> [MATERIAL PROVIDED]:
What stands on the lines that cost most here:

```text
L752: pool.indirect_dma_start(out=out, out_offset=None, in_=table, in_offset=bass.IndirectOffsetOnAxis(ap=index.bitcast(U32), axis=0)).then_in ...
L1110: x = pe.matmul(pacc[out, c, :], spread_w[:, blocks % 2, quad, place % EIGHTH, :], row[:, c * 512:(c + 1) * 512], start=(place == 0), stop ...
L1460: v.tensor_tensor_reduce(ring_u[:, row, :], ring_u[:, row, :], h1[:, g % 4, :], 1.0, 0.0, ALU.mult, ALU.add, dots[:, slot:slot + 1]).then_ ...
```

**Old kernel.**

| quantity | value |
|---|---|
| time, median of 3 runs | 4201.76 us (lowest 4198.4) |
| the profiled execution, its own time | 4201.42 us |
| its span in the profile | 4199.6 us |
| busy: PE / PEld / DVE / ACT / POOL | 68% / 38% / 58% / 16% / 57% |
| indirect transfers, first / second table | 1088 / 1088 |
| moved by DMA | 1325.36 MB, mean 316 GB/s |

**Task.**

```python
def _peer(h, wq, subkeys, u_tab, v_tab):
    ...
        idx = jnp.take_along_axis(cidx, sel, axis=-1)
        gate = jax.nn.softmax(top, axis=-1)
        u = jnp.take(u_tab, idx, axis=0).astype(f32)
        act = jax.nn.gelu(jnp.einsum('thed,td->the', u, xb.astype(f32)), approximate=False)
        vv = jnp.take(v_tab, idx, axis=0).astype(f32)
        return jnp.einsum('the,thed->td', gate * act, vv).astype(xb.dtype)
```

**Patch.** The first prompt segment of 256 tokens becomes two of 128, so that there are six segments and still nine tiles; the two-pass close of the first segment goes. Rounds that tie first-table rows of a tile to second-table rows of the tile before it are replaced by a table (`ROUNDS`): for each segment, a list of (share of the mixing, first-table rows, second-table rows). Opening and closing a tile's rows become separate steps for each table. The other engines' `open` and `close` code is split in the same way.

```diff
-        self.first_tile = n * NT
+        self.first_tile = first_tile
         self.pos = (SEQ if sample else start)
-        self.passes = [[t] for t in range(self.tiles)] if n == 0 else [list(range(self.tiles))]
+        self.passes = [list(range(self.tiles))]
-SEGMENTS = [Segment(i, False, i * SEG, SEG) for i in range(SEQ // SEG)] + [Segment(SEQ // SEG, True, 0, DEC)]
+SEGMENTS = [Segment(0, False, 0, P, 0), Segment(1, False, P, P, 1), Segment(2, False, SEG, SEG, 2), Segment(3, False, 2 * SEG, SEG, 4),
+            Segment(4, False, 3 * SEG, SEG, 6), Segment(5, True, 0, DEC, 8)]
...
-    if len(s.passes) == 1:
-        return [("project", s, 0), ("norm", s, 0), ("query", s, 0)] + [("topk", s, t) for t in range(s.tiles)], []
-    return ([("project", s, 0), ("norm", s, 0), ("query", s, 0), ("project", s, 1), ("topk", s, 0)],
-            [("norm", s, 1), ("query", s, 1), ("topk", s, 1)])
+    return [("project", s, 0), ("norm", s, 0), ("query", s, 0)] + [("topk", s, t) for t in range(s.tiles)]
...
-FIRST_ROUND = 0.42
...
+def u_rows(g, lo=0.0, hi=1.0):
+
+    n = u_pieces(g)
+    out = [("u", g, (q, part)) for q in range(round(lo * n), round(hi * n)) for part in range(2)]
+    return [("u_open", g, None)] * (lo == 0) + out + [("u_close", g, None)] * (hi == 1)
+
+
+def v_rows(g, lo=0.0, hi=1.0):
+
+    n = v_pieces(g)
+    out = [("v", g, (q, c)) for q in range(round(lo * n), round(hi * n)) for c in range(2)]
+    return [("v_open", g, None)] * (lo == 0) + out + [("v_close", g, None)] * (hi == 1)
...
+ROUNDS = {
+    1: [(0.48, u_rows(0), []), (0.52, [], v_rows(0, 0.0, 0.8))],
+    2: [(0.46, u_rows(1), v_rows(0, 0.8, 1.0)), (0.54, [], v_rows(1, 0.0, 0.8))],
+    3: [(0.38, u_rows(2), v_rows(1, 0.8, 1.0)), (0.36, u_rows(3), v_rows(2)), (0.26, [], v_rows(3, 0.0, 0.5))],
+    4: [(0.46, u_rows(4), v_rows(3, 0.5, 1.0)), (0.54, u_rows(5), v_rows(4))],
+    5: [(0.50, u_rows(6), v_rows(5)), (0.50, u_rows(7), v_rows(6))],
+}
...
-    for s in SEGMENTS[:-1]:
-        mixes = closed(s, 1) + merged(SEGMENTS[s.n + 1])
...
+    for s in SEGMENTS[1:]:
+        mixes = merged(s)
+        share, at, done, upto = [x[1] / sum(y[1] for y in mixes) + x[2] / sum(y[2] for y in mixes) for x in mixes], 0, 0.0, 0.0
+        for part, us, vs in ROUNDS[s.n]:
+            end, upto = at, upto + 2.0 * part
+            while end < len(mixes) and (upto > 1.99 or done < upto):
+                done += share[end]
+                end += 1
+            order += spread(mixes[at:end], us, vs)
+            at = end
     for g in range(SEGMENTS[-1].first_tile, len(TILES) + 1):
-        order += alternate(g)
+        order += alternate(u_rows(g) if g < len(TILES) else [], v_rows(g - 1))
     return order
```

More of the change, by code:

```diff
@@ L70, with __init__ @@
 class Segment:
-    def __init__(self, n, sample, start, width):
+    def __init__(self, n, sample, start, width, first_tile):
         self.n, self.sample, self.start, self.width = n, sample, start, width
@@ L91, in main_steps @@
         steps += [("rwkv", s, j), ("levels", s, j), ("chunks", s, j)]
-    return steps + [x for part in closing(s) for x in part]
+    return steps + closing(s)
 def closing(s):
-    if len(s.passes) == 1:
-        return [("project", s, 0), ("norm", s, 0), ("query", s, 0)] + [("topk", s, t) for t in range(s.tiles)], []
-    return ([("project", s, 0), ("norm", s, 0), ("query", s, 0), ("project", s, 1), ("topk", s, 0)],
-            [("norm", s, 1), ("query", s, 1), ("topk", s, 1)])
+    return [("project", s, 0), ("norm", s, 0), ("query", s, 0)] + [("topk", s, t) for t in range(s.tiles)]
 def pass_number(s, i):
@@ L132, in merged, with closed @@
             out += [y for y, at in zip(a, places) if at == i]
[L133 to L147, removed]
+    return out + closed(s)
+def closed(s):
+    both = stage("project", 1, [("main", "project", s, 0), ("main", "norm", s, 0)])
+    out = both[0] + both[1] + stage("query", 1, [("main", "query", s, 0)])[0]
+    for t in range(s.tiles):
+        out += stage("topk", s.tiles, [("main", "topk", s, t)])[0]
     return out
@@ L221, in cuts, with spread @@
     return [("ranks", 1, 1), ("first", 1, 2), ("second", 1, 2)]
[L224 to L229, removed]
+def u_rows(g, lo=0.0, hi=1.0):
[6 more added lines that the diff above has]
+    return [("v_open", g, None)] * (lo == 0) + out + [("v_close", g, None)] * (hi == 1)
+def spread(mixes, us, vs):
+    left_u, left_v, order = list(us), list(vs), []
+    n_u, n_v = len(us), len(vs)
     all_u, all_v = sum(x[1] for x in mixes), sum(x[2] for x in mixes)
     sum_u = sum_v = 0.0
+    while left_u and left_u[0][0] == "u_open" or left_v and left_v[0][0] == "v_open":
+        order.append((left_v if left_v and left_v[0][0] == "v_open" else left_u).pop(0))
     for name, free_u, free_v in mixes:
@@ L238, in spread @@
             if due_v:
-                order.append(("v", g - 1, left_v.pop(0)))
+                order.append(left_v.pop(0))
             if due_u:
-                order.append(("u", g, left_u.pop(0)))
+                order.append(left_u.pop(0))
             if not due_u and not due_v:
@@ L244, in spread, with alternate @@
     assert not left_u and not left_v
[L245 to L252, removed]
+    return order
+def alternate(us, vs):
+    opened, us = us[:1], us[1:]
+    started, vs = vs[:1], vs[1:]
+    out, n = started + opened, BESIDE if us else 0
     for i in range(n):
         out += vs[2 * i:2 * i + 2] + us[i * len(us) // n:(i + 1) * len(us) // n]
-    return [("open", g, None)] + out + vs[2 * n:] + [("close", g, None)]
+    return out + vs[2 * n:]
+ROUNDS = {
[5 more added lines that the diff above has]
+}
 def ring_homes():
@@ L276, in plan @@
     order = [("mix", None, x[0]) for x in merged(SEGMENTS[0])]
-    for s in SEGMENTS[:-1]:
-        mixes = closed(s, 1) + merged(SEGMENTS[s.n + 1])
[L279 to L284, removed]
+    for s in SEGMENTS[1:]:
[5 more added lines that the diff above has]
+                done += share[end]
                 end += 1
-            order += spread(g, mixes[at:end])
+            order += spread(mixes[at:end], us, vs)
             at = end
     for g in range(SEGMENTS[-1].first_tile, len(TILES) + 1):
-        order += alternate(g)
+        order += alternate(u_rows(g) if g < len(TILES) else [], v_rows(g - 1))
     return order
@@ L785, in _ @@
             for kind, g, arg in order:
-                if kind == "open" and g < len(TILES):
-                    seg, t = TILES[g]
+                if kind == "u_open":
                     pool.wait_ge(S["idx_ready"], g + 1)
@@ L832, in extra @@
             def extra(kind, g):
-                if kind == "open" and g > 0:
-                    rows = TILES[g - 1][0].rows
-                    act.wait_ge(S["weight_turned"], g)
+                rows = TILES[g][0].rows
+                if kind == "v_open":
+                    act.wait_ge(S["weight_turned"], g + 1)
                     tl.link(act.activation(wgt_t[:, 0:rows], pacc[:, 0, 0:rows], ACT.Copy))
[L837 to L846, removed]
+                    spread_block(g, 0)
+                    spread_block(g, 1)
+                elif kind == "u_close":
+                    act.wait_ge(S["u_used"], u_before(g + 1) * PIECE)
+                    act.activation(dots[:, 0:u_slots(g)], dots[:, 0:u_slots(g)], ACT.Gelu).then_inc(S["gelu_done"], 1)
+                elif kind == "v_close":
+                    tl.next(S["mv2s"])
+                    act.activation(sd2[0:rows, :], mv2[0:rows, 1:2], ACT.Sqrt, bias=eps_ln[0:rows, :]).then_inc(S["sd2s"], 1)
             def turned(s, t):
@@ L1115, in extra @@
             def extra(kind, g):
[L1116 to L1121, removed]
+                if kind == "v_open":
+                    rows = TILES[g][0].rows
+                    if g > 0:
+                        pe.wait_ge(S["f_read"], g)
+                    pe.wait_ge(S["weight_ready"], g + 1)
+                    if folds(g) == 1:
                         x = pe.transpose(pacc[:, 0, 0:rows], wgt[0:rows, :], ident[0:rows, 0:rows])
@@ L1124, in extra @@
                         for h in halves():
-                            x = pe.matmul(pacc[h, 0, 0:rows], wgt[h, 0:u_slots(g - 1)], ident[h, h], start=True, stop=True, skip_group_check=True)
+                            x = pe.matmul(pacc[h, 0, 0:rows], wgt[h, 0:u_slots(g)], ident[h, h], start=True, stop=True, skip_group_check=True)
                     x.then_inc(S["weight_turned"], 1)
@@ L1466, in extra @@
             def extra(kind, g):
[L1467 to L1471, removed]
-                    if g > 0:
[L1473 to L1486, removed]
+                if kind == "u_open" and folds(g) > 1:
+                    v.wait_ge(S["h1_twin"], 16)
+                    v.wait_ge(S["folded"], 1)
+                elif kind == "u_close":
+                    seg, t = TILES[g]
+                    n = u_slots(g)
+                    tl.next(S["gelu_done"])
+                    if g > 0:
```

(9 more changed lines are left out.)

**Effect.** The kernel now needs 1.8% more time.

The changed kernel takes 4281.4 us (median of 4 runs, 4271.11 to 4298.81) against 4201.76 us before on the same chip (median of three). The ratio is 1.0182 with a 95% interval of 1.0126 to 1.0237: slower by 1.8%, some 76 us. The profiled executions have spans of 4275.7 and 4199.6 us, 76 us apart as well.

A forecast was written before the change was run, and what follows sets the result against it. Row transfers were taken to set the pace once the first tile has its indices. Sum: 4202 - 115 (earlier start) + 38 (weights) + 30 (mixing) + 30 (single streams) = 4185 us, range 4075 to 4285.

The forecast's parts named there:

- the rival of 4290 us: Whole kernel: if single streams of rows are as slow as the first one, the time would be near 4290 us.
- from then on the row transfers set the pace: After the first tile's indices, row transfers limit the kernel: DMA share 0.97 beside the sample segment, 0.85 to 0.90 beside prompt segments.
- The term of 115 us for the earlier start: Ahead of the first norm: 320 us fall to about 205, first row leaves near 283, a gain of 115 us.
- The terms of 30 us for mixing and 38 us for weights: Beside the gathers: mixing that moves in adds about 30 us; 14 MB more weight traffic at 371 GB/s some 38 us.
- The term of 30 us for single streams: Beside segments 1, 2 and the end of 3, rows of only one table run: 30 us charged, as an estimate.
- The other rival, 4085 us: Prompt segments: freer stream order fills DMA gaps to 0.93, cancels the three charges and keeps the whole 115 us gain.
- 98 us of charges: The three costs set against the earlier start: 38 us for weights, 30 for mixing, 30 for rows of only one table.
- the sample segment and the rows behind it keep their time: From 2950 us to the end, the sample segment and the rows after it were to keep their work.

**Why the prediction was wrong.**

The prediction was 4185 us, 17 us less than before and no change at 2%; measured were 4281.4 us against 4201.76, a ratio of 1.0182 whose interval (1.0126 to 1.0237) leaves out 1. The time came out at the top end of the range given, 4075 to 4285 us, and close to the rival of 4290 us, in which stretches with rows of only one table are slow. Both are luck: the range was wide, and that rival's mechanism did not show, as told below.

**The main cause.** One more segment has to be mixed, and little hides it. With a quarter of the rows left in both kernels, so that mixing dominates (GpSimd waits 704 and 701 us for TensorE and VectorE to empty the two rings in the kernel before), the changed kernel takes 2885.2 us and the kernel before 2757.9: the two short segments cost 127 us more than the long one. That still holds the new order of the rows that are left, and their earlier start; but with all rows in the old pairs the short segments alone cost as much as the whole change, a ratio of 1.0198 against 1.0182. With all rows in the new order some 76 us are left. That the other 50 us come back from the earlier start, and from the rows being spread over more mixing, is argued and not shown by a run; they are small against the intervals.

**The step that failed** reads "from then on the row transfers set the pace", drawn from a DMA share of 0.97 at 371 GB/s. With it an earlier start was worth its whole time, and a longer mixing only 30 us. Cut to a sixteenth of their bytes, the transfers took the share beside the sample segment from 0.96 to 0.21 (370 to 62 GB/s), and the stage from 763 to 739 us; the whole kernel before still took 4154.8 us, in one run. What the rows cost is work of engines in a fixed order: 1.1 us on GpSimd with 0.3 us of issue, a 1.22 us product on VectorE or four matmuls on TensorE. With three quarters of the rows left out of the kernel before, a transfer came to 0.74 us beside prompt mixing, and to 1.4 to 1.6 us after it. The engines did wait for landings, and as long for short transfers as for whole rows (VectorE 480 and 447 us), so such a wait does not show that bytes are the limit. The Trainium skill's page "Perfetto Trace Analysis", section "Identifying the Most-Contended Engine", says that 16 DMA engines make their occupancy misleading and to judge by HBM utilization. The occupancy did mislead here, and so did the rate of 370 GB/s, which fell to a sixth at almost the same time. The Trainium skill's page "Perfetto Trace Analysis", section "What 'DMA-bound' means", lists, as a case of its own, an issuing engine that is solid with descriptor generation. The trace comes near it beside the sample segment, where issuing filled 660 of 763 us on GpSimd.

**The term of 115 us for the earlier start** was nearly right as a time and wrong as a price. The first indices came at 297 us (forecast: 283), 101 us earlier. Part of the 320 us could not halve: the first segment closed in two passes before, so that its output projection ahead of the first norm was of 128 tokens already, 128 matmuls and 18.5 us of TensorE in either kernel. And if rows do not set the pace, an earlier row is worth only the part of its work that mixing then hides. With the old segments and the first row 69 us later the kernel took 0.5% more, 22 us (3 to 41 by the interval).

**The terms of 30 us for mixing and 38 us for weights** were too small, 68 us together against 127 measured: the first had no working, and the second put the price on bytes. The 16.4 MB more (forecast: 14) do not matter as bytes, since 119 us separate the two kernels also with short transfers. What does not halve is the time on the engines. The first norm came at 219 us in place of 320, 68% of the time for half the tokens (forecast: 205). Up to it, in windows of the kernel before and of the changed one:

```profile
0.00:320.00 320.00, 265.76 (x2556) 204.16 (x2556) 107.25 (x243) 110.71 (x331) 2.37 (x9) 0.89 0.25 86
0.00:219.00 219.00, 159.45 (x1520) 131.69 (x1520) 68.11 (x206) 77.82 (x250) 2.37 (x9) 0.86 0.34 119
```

> [TASK GOAL]: Which of the lines above hold the string "rival"? Pick each of them out.

> [OUTPUT FOR THIS TASK]:
- the rival of 4290 us: Whole kernel: if single streams of rows are as slow as the first one, the time would be near 4290 us.
- The other rival, 4085 us: Prompt segments: freer stream order fills DMA gaps to 0.93, cancels the three charges and keeps the whole 115 us gain.
The prediction was 4185 us, 17 us less than before and no change at 2%; measured were 4281.4 us against 4201.76, a ratio of 1.0182 whose interval (1.0126 to 1.0237) leaves out 1. The time came out at the top end of the range given, 4075 to 4285 us, and close to the rival of 4290 us, in which stretches with rows of only one table are slow. Both are luck: the range was wide, and that rival's mechanism did not show, as told below.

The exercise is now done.